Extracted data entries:

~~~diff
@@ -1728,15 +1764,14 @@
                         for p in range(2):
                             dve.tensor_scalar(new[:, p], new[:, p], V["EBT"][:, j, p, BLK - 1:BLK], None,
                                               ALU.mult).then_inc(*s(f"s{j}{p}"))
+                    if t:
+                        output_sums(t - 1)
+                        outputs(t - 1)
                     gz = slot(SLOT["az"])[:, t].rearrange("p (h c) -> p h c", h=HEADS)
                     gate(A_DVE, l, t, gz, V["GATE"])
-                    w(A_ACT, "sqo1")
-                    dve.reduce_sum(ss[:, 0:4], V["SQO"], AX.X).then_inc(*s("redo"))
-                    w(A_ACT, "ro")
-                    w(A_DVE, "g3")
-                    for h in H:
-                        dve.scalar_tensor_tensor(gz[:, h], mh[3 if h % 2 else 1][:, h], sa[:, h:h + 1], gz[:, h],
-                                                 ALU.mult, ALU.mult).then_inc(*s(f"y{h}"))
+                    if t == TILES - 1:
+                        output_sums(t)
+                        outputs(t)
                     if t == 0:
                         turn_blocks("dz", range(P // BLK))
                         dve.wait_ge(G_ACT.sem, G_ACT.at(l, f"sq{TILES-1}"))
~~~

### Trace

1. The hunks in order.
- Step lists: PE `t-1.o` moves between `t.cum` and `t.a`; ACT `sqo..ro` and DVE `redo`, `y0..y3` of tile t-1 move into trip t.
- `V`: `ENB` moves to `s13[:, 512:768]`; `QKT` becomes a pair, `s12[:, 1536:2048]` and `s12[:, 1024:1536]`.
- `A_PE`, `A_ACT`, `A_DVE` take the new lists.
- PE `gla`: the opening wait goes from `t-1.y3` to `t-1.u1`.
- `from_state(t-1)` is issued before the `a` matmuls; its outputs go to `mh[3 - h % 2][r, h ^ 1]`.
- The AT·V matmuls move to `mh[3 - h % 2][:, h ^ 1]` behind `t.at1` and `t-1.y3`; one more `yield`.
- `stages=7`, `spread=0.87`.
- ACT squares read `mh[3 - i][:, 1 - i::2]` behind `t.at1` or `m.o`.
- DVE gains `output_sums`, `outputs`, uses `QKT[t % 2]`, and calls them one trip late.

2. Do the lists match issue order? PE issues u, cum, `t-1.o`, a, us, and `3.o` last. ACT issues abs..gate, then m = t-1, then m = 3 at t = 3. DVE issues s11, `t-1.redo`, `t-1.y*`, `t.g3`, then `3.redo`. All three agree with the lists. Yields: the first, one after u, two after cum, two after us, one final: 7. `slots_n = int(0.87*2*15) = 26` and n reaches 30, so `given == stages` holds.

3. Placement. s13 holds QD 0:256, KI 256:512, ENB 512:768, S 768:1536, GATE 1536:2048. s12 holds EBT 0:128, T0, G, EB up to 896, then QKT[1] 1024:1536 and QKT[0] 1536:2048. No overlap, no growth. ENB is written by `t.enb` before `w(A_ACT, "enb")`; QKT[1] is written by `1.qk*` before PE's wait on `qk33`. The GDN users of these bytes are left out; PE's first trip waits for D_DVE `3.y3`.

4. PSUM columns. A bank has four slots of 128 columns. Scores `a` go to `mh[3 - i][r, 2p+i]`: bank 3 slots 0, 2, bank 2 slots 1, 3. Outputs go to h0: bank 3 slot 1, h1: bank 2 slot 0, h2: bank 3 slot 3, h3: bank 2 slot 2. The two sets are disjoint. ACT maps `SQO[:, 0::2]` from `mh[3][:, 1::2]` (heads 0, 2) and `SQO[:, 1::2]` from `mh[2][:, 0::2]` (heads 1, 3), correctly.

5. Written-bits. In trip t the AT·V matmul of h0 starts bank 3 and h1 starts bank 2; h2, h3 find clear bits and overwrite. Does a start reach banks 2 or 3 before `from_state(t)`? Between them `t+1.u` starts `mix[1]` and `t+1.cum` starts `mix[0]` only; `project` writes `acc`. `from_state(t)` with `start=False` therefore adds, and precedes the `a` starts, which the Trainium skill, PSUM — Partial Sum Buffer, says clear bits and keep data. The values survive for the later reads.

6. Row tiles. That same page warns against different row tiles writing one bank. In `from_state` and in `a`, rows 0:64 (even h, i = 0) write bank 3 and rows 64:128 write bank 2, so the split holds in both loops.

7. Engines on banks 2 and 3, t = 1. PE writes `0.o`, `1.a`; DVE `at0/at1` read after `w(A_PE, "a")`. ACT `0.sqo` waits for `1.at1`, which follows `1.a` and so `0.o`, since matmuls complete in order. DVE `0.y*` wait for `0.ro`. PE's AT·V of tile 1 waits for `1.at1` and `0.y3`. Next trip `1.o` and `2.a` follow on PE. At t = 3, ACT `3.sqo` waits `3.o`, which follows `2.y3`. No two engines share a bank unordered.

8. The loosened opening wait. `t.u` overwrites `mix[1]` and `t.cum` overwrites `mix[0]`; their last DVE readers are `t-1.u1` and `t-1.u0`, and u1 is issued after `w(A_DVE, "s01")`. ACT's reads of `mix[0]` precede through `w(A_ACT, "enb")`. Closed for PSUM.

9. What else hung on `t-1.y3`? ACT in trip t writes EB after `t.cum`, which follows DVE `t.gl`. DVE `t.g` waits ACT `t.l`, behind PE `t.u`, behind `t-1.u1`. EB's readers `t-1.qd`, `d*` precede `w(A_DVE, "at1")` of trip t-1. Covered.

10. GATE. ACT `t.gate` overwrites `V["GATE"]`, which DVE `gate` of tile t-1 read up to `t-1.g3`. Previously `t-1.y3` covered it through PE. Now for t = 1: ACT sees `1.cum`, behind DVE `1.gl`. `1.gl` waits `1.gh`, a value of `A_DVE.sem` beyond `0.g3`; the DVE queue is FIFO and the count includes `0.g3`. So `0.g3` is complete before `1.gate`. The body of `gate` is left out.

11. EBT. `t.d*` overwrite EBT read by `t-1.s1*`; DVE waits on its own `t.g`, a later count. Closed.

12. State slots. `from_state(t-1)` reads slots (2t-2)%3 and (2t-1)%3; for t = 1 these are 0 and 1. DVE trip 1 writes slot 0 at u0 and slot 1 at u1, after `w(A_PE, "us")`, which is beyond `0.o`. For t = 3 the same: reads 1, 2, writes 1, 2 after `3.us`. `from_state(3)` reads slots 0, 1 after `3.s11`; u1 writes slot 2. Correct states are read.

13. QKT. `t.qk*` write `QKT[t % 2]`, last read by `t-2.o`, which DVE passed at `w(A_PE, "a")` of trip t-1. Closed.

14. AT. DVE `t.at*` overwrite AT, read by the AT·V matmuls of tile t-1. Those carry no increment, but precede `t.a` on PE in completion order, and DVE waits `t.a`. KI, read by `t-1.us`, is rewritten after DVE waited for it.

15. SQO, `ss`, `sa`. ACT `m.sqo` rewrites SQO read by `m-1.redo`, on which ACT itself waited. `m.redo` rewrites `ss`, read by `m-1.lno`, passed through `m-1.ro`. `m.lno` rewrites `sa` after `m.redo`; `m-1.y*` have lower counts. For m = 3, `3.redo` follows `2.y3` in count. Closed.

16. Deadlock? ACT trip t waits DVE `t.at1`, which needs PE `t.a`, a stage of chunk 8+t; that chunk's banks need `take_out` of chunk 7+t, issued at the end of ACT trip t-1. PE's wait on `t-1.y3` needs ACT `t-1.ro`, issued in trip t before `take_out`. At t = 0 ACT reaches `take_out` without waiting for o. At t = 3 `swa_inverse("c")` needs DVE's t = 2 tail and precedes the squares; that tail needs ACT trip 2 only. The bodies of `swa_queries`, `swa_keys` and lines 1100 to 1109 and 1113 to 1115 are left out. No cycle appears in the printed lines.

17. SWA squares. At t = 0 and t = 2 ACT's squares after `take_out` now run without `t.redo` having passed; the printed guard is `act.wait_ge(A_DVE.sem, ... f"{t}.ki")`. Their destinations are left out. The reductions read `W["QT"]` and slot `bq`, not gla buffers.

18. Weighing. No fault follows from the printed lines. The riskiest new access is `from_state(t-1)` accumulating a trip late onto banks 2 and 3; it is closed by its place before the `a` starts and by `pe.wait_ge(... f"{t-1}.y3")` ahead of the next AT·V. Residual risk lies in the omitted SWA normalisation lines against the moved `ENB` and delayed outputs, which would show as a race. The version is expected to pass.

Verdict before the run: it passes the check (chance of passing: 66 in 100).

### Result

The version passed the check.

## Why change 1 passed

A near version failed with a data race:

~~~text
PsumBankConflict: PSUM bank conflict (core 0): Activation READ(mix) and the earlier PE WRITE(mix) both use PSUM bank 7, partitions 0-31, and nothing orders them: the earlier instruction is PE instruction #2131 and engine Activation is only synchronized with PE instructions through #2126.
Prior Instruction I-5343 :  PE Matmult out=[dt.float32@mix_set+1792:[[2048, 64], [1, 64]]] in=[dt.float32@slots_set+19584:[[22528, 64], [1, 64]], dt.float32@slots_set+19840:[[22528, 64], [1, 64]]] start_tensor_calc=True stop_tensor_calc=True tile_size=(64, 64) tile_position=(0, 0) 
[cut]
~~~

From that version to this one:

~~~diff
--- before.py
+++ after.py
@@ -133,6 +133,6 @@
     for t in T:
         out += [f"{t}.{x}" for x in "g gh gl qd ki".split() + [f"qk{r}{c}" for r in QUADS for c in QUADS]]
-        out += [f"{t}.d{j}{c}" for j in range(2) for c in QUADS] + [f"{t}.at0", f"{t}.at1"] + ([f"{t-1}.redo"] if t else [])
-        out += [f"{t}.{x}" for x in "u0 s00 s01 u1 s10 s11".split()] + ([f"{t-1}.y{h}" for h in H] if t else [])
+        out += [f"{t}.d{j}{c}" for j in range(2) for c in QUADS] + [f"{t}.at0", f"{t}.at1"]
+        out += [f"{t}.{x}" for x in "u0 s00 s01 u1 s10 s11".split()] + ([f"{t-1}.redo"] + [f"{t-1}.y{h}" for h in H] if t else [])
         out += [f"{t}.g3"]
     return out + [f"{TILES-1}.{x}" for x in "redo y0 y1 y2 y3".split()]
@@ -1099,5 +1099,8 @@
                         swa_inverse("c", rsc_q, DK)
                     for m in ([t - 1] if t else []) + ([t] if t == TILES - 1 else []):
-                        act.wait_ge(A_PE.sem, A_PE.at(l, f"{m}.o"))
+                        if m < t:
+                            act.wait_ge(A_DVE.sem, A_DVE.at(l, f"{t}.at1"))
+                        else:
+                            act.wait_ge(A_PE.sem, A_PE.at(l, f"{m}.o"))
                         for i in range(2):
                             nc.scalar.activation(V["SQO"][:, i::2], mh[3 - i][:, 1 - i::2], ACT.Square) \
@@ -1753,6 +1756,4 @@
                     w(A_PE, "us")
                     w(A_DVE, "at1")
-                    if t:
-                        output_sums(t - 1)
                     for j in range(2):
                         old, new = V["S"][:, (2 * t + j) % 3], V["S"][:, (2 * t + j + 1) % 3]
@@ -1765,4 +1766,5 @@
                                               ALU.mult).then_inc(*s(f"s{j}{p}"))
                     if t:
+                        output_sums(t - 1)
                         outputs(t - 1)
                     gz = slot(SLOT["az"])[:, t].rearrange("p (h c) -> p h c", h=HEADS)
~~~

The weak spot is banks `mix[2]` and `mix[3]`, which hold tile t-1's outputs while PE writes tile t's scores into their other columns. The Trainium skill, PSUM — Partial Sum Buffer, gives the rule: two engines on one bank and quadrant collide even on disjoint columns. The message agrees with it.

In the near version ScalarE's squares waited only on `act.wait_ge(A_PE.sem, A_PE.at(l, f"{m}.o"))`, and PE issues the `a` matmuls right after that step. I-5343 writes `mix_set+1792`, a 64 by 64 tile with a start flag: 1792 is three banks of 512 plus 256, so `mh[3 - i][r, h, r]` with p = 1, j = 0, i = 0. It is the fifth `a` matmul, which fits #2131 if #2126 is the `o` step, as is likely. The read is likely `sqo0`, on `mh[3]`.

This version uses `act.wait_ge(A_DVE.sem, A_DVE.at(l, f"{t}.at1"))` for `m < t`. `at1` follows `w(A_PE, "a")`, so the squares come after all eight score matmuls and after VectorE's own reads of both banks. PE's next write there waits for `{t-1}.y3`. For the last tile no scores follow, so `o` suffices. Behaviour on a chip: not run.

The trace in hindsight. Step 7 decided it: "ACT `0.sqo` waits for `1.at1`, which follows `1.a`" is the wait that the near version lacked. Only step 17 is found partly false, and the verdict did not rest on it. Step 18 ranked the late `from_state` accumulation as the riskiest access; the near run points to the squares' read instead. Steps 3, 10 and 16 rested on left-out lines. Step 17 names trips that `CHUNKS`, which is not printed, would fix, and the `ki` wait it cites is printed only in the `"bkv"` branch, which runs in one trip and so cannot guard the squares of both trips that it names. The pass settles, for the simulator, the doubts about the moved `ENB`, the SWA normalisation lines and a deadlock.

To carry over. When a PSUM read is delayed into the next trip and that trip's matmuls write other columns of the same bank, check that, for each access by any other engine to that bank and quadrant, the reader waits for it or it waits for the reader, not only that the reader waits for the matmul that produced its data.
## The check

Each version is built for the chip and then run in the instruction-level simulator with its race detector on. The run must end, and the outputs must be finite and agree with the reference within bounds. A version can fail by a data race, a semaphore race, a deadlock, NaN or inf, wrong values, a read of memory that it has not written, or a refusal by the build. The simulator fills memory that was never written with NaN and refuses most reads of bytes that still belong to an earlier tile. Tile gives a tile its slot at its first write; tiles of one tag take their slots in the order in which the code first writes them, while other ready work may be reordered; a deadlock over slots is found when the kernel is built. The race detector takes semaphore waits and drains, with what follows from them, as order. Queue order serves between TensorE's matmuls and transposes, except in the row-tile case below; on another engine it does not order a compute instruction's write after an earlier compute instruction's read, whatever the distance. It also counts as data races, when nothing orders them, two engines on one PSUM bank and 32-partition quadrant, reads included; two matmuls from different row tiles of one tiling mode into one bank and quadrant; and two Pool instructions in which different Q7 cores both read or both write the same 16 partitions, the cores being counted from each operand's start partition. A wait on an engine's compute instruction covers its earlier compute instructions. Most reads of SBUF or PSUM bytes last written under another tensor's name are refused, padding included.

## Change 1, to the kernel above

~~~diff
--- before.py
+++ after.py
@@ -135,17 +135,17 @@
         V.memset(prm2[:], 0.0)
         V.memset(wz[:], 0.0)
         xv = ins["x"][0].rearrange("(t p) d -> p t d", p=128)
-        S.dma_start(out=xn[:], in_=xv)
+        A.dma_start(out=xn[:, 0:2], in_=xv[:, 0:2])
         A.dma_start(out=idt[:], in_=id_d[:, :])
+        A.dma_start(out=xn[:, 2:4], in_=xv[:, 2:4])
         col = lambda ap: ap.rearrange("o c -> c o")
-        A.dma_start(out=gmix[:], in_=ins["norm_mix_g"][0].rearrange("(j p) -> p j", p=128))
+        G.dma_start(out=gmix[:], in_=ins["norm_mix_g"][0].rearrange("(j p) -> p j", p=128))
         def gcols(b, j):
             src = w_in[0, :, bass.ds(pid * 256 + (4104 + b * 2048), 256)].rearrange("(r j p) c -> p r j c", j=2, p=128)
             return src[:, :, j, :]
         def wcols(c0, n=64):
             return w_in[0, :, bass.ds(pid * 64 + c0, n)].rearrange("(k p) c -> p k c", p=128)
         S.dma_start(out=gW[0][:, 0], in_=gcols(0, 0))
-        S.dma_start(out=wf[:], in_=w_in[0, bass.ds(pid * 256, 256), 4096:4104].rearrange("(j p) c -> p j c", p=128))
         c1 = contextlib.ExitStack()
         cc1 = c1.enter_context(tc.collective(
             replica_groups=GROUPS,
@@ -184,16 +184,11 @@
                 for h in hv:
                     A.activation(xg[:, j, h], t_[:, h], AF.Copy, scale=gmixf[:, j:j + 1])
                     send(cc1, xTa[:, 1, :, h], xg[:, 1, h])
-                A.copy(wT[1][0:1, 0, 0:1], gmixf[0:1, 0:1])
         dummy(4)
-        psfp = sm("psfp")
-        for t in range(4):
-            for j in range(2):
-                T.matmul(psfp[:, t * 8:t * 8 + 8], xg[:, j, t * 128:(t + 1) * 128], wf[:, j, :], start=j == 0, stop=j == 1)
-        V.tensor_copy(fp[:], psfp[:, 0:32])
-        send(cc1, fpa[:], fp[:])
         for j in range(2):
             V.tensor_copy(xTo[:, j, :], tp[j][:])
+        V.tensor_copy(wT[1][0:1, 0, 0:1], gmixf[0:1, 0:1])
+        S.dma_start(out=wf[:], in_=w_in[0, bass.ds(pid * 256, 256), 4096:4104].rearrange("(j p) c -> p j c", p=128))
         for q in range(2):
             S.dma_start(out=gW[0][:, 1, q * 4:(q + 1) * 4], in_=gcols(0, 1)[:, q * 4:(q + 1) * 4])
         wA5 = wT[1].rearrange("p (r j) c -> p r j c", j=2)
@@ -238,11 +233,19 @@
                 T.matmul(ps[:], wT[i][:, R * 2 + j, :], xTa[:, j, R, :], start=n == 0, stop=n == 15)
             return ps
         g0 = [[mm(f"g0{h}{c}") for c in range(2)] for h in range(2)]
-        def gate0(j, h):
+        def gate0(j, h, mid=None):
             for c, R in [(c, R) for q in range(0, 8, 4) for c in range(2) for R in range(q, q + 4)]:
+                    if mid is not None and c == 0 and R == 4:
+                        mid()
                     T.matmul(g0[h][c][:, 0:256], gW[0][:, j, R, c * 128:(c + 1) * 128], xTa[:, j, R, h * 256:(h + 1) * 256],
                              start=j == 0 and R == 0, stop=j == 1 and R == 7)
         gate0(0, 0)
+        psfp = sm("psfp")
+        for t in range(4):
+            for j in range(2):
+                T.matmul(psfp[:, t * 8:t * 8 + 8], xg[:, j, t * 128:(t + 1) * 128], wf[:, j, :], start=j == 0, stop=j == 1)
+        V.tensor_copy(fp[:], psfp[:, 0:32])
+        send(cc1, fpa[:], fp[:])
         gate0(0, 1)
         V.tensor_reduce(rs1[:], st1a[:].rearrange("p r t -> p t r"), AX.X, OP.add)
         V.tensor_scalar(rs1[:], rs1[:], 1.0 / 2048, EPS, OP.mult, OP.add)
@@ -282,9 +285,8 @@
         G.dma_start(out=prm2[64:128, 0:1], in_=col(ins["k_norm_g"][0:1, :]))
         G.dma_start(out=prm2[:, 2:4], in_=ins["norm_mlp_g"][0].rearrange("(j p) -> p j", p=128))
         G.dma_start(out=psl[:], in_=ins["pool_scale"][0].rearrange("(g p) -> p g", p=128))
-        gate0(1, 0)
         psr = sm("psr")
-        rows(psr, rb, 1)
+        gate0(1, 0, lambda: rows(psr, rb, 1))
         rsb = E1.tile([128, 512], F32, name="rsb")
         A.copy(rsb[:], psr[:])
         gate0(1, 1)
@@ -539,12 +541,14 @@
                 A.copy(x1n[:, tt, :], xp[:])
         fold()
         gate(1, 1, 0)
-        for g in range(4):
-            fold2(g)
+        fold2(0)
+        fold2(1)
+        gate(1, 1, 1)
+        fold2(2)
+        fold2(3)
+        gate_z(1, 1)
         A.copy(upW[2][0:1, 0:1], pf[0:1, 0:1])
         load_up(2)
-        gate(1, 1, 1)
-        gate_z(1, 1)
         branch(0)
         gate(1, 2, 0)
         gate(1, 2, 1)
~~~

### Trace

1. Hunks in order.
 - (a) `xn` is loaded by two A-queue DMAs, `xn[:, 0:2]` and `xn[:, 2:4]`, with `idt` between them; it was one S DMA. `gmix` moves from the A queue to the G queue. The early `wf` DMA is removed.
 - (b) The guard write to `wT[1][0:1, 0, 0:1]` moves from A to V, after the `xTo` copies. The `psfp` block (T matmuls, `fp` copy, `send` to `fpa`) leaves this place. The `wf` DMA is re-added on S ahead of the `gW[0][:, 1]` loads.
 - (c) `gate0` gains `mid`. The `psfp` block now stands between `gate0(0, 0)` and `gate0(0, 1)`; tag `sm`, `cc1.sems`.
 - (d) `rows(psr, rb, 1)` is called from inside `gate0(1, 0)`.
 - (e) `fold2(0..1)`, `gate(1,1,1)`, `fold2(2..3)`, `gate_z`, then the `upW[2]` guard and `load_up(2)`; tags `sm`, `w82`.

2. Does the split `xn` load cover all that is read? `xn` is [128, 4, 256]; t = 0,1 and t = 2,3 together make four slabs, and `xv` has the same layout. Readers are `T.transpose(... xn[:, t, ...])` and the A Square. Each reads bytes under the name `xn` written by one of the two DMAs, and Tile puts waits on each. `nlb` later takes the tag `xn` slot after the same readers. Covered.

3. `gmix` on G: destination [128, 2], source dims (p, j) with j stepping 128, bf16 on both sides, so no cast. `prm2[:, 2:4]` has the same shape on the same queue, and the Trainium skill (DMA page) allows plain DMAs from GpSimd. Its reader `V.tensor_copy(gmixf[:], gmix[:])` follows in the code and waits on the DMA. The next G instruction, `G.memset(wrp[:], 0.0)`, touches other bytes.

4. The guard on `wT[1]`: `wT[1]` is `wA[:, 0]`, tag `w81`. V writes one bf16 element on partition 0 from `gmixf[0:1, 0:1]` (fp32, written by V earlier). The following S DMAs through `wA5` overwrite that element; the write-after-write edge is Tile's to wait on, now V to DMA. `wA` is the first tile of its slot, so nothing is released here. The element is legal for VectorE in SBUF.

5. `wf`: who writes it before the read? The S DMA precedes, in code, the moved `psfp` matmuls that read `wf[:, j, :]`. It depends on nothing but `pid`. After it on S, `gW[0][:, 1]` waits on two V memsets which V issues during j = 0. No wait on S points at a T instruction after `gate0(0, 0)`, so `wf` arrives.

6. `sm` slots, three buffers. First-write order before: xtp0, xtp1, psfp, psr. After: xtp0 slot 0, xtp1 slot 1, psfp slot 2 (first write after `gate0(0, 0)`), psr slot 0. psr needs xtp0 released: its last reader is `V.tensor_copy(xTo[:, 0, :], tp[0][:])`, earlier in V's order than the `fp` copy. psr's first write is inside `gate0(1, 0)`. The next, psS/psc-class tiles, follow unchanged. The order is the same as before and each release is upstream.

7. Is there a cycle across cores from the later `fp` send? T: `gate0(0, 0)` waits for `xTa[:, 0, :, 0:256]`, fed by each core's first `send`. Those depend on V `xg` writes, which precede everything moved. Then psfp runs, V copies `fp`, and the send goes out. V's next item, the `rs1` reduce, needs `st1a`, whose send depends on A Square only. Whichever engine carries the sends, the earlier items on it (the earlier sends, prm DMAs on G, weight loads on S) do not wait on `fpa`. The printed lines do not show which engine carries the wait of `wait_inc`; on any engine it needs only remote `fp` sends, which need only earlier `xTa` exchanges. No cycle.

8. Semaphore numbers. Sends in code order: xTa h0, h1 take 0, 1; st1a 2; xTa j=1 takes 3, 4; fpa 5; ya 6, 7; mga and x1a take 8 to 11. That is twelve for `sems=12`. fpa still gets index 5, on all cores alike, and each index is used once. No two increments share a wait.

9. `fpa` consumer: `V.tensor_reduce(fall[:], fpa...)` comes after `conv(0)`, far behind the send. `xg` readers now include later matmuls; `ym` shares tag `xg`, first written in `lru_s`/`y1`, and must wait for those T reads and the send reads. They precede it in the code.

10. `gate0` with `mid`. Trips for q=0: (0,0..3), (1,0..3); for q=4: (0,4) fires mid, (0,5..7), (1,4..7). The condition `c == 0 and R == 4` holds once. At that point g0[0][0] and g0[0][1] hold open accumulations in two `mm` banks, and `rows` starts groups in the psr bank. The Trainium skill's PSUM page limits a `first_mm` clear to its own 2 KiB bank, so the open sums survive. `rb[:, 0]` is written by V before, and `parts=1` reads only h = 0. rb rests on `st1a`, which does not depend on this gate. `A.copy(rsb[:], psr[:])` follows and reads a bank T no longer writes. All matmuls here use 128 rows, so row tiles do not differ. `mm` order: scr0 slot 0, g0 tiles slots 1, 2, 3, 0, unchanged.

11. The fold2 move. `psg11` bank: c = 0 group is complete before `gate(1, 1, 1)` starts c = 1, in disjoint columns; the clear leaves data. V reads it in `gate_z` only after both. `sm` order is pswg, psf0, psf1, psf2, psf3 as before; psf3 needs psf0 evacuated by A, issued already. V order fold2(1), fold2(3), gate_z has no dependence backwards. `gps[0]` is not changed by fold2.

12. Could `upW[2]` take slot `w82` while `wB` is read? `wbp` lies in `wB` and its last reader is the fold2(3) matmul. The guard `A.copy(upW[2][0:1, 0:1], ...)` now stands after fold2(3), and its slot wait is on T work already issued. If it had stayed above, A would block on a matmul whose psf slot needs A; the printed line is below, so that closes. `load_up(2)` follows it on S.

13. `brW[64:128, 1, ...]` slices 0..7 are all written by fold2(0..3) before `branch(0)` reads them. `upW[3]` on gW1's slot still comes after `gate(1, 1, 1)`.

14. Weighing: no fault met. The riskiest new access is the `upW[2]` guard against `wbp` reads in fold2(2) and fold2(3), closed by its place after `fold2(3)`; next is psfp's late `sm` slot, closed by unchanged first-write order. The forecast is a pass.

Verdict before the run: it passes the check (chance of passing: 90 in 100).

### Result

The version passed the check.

* [Brief]: Please count the lines of the entries above that include "stages" and give only the total.

* [Answer to this task]: 2